Where the line with "- First loop: splits" appears below, start writing out lines exactly, and finish with the line with "2. The clock.", which is included; write out nothing else.

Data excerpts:
BEGIN
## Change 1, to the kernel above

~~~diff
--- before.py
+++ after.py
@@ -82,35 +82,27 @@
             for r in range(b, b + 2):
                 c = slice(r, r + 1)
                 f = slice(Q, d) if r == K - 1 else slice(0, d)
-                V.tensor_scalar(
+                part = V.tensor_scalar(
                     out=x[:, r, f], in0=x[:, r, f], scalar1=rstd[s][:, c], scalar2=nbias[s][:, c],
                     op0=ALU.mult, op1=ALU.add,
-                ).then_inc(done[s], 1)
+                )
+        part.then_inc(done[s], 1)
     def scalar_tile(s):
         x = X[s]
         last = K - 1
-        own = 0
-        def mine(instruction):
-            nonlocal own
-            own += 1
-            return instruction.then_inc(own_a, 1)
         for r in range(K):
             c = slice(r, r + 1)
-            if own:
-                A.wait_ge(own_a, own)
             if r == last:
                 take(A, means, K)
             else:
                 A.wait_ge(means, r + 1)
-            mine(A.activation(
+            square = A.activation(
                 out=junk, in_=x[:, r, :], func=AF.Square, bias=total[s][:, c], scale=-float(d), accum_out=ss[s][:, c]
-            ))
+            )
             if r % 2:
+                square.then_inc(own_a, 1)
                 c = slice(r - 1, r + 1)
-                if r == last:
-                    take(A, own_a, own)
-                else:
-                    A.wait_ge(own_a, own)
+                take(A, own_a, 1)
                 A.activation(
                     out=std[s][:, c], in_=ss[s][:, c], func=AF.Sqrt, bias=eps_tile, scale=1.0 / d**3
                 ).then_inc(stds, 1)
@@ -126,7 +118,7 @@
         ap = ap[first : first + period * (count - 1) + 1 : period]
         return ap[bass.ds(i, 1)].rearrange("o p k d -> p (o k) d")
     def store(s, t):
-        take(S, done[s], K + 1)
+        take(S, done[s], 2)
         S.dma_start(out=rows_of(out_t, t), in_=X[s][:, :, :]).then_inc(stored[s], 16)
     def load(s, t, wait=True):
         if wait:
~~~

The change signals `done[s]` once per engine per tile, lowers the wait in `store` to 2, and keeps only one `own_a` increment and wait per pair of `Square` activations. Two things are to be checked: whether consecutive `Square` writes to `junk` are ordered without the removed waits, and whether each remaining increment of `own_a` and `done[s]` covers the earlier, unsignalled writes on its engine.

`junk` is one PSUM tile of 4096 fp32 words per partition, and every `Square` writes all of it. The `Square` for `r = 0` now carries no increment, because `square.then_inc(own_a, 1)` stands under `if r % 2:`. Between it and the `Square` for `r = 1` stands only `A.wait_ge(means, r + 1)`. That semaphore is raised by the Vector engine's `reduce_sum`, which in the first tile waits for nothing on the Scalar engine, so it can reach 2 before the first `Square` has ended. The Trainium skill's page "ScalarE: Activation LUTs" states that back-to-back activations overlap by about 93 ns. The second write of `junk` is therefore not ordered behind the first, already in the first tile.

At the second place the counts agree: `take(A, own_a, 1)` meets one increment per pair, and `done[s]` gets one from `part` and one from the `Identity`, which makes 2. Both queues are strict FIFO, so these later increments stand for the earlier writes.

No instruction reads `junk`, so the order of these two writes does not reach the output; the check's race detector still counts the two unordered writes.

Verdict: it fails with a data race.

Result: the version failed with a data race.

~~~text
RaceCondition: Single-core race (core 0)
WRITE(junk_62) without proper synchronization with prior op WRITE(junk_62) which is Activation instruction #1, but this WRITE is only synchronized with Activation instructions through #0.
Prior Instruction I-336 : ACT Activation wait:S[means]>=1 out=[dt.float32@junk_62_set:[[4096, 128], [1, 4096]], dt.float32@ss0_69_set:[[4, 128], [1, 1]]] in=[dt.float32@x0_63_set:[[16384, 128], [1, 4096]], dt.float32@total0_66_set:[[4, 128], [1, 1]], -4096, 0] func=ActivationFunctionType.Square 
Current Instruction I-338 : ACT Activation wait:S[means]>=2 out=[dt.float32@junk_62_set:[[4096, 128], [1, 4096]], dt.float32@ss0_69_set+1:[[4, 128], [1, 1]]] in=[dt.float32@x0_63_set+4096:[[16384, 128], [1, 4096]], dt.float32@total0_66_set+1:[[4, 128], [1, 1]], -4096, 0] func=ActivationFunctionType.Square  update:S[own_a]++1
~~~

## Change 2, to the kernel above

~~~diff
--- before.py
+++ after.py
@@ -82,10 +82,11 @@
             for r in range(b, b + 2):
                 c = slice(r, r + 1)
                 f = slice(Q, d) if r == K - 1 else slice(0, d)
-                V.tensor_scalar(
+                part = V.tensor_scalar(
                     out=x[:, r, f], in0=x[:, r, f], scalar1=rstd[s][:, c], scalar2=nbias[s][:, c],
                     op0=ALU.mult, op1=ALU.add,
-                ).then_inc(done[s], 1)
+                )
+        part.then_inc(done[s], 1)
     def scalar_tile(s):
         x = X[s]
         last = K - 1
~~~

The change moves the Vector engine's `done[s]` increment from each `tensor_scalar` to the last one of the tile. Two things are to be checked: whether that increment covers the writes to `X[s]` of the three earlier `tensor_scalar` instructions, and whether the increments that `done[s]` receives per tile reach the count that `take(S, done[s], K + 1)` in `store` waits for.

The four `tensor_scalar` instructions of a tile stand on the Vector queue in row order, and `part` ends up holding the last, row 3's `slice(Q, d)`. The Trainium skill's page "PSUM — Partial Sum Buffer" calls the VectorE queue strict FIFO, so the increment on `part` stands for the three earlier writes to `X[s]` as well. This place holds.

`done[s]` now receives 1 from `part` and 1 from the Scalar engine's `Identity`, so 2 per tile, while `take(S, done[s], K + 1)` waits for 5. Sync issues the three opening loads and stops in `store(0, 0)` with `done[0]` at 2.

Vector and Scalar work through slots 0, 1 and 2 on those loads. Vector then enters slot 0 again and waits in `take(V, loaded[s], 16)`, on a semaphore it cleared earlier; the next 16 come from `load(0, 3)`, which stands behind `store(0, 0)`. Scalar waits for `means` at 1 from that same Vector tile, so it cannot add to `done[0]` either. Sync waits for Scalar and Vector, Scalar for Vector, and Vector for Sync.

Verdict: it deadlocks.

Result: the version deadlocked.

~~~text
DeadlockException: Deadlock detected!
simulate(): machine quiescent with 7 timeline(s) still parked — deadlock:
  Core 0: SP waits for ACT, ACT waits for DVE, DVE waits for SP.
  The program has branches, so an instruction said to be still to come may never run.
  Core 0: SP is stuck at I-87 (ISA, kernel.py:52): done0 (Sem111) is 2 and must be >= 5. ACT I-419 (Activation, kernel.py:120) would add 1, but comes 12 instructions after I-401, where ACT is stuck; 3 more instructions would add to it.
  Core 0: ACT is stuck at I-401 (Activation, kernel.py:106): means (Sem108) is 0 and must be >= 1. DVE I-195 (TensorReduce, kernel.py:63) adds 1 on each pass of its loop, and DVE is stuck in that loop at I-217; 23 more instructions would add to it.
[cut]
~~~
END
BEGIN
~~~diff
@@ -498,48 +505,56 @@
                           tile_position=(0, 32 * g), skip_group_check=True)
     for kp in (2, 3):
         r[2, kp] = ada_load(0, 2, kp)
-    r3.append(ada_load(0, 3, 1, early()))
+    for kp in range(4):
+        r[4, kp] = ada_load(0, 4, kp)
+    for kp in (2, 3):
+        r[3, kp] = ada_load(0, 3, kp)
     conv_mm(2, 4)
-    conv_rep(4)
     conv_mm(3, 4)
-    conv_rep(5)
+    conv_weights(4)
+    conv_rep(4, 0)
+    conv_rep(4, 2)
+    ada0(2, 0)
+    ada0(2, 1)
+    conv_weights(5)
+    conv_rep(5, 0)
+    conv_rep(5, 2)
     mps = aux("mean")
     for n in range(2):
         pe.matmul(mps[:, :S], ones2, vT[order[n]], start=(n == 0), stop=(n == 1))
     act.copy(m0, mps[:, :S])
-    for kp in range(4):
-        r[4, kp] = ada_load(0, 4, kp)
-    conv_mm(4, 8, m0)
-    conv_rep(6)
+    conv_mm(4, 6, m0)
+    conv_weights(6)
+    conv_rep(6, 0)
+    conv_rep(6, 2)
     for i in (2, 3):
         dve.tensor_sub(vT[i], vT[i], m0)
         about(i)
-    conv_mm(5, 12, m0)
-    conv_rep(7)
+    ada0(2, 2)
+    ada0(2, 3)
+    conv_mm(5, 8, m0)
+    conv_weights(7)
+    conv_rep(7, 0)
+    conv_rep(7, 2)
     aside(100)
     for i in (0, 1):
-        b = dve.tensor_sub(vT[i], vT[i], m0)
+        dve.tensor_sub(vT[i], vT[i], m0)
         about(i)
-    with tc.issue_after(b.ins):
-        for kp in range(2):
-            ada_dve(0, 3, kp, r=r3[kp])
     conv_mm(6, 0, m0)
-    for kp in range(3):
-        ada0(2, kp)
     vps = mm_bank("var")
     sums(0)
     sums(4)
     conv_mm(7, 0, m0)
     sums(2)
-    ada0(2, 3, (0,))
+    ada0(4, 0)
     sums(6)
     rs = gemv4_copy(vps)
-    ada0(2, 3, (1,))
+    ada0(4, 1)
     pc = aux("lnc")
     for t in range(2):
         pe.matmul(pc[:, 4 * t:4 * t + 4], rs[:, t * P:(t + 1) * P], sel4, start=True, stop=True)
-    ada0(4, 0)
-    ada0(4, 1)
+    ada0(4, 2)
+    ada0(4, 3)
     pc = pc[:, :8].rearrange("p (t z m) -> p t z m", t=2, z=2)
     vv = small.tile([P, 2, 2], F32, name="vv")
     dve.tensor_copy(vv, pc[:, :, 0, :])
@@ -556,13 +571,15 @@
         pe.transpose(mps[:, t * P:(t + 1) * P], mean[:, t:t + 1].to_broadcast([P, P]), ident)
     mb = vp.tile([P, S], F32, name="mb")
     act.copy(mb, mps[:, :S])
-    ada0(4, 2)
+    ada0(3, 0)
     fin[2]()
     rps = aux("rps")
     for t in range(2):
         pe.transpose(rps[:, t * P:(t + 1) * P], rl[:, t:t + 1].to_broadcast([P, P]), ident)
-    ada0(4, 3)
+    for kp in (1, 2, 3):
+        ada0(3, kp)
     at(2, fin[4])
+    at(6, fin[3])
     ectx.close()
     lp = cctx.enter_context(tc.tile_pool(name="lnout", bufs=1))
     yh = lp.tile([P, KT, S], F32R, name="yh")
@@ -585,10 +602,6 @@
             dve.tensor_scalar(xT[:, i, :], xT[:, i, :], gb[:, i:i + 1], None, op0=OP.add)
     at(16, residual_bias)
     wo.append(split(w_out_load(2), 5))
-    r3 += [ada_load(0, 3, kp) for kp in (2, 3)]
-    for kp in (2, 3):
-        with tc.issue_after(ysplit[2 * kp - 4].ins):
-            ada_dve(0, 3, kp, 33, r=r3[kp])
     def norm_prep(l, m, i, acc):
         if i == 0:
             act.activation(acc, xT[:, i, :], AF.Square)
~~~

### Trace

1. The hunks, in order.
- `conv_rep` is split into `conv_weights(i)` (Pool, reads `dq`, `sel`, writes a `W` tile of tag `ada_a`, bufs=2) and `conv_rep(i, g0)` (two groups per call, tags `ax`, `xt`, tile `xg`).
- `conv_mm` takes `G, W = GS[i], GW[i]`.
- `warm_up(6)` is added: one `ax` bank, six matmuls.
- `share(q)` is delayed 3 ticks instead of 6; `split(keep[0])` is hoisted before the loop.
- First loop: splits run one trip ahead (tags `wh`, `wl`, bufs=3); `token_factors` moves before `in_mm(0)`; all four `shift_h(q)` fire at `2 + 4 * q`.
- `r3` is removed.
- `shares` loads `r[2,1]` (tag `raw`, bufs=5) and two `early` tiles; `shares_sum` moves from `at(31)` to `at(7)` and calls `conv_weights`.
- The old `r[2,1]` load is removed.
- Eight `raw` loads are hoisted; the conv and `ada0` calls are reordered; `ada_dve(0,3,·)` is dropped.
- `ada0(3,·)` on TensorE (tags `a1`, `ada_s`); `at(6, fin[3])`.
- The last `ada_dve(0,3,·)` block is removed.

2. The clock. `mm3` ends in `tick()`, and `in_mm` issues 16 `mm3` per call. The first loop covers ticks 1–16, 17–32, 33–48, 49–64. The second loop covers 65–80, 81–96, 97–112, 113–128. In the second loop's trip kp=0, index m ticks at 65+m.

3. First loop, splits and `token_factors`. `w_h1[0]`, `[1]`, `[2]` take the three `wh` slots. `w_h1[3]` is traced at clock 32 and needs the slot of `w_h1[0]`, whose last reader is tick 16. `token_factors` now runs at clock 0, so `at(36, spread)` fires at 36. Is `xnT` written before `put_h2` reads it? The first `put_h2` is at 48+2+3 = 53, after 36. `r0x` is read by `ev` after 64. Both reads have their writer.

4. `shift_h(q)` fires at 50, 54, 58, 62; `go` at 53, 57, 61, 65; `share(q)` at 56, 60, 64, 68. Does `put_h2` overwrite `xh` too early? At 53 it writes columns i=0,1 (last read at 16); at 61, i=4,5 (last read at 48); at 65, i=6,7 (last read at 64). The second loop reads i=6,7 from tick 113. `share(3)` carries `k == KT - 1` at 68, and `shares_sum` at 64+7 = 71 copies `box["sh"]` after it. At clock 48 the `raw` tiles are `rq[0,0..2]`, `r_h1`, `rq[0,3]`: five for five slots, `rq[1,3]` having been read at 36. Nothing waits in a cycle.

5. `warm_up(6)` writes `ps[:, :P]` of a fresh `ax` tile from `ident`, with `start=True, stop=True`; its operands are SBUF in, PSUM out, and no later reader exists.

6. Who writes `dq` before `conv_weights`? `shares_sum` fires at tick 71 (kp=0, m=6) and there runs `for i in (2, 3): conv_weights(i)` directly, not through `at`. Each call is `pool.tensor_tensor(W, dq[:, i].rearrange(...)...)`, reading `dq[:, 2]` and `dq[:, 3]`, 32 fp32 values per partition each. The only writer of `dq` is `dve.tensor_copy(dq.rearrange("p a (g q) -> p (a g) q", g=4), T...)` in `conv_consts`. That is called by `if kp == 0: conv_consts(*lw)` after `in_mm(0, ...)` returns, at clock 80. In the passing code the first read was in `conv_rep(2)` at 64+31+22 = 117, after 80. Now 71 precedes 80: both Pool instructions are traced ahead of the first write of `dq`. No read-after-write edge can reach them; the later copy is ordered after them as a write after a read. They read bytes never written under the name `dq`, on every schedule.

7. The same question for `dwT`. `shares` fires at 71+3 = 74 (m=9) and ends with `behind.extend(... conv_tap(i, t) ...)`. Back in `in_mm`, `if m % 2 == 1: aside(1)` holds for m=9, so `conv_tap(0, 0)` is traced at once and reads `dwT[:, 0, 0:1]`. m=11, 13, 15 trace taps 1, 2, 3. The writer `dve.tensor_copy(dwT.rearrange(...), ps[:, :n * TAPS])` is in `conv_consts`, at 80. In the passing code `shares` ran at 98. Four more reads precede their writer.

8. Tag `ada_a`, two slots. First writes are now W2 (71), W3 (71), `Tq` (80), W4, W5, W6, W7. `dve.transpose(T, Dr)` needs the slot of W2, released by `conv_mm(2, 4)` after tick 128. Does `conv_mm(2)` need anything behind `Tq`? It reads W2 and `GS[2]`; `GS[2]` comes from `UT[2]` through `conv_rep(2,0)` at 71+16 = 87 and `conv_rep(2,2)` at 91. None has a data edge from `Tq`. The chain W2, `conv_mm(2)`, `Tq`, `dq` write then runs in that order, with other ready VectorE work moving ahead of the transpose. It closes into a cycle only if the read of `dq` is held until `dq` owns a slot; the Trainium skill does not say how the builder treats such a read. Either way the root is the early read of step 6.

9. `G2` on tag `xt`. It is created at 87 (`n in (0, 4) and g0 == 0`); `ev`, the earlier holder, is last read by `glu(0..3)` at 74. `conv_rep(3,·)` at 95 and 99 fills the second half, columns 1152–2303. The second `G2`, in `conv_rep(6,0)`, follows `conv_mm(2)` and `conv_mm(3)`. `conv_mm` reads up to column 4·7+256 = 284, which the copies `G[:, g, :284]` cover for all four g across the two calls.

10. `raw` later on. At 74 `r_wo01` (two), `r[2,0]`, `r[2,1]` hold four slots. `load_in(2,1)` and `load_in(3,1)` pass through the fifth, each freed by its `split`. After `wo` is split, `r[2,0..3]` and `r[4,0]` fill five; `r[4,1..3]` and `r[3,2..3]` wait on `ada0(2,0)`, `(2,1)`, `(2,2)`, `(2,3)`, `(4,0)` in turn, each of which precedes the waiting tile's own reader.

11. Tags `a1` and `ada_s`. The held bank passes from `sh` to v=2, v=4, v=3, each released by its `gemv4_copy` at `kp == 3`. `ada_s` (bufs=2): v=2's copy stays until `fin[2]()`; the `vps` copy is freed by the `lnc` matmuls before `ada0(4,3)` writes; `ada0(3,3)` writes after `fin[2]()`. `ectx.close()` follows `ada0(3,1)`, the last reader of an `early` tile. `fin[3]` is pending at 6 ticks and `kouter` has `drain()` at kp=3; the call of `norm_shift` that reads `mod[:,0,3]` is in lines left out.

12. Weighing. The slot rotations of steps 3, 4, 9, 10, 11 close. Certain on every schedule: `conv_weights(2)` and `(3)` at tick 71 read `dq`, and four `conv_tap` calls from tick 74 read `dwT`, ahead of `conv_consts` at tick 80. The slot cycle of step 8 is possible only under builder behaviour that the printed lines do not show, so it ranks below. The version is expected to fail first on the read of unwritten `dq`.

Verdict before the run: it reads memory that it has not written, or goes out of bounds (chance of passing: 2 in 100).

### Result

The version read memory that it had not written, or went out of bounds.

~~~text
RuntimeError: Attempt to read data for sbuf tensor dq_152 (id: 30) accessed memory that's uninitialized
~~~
END
BEGIN
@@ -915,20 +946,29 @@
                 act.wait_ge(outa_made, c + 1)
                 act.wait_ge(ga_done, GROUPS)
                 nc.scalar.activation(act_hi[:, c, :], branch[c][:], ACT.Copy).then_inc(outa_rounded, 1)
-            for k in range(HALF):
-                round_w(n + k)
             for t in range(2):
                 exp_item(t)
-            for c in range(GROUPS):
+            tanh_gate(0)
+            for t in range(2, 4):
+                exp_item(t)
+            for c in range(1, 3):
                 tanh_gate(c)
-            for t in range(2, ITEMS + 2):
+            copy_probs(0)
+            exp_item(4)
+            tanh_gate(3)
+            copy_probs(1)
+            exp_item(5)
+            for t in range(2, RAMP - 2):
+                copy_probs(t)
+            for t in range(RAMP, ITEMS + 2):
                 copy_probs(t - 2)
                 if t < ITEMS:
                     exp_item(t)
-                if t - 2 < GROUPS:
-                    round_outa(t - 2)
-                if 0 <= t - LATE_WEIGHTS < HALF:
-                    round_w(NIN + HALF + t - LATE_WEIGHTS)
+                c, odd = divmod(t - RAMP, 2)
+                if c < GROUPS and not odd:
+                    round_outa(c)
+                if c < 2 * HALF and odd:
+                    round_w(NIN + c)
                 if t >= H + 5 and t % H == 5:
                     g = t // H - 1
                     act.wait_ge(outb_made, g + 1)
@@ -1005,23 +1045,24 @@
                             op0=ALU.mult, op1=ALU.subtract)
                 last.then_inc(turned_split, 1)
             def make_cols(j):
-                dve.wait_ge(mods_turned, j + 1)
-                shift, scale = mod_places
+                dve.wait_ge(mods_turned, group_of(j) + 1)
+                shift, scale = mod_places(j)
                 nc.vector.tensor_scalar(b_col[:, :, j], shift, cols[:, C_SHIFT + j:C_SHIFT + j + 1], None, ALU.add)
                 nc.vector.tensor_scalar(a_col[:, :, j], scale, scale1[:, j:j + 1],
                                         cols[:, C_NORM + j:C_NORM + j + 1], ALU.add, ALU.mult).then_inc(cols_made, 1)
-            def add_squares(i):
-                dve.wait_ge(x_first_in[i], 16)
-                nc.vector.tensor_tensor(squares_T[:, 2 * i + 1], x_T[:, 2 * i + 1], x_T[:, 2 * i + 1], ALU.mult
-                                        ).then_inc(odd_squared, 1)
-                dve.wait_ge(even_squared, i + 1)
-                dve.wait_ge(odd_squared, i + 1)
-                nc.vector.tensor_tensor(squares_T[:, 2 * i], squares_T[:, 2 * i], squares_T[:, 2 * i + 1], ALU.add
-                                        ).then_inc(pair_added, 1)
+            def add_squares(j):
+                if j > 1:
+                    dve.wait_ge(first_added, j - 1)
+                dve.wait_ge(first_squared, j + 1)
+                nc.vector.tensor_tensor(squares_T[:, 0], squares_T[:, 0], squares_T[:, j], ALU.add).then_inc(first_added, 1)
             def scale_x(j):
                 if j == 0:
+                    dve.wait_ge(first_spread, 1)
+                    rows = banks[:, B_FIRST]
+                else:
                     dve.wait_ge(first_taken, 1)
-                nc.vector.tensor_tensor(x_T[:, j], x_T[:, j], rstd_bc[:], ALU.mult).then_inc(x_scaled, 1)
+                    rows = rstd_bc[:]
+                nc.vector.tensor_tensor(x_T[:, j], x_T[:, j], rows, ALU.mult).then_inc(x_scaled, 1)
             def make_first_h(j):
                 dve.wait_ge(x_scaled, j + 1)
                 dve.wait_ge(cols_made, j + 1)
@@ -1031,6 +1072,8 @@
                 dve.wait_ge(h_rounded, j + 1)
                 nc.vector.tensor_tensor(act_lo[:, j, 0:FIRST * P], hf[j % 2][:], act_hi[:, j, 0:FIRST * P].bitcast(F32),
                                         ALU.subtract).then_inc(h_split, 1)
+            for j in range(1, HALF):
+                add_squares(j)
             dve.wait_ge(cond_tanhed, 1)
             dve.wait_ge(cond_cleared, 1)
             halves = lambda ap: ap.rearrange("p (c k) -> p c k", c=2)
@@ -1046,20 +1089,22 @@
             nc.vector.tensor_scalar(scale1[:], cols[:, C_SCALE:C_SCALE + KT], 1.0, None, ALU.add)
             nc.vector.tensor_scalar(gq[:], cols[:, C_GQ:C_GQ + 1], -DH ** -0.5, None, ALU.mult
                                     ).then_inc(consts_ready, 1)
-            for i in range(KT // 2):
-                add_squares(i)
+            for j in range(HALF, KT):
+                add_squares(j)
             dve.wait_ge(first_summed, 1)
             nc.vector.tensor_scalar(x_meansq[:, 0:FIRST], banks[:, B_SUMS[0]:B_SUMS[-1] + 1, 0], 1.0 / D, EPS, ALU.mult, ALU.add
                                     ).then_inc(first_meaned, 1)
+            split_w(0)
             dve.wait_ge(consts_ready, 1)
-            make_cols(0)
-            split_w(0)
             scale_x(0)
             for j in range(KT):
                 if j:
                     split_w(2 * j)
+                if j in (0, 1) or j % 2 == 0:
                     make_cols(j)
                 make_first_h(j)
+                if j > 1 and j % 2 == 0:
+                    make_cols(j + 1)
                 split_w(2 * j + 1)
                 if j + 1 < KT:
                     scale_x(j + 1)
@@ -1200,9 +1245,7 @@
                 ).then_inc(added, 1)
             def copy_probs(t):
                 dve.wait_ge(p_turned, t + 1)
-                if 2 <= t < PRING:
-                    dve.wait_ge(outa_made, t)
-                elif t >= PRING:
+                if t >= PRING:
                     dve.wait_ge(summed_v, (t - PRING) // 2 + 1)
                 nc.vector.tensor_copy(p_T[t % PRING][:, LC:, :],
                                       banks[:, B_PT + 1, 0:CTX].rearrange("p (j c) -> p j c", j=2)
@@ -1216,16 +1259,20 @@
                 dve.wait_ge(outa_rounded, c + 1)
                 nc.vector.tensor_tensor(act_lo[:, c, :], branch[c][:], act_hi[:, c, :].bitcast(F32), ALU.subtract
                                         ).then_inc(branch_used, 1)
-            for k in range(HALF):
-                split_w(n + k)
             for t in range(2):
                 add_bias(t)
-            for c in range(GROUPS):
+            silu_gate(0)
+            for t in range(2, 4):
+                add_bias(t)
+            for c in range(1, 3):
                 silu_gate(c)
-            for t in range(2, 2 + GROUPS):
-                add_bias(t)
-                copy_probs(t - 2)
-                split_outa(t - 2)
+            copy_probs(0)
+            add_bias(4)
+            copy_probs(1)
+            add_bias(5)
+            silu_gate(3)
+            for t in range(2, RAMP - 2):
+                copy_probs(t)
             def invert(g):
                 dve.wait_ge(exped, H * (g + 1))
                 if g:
END
Your response:
- First loop: splits run one trip ahead (tags `wh`, `wl`, bufs=3); `token_factors` moves before `in_mm(0)`; all four `shift_h(q)` fire at `2 + 4 * q`.
- `r3` is removed.
- `shares` loads `r[2,1]` (tag `raw`, bufs=5) and two `early` tiles; `shares_sum` moves from `at(31)` to `at(7)` and calls `conv_weights`.
- The old `r[2,1]` load is removed.
- Eight `raw` loads are hoisted; the conv and `ada0` calls are reordered; `ada_dve(0,3,·)` is dropped.
- `ada0(3,·)` on TensorE (tags `a1`, `ada_s`); `at(6, fin[3])`.
- The last `ada_dve(0,3,·)` block is removed.

2. The clock. `mm3` ends in `tick()`, and `in_mm` issues 16 `mm3` per call. The first loop covers ticks 1–16, 17–32, 33–48, 49–64. The second loop covers 65–80, 81–96, 97–112, 113–128. In the second loop's trip kp=0, index m ticks at 65+m.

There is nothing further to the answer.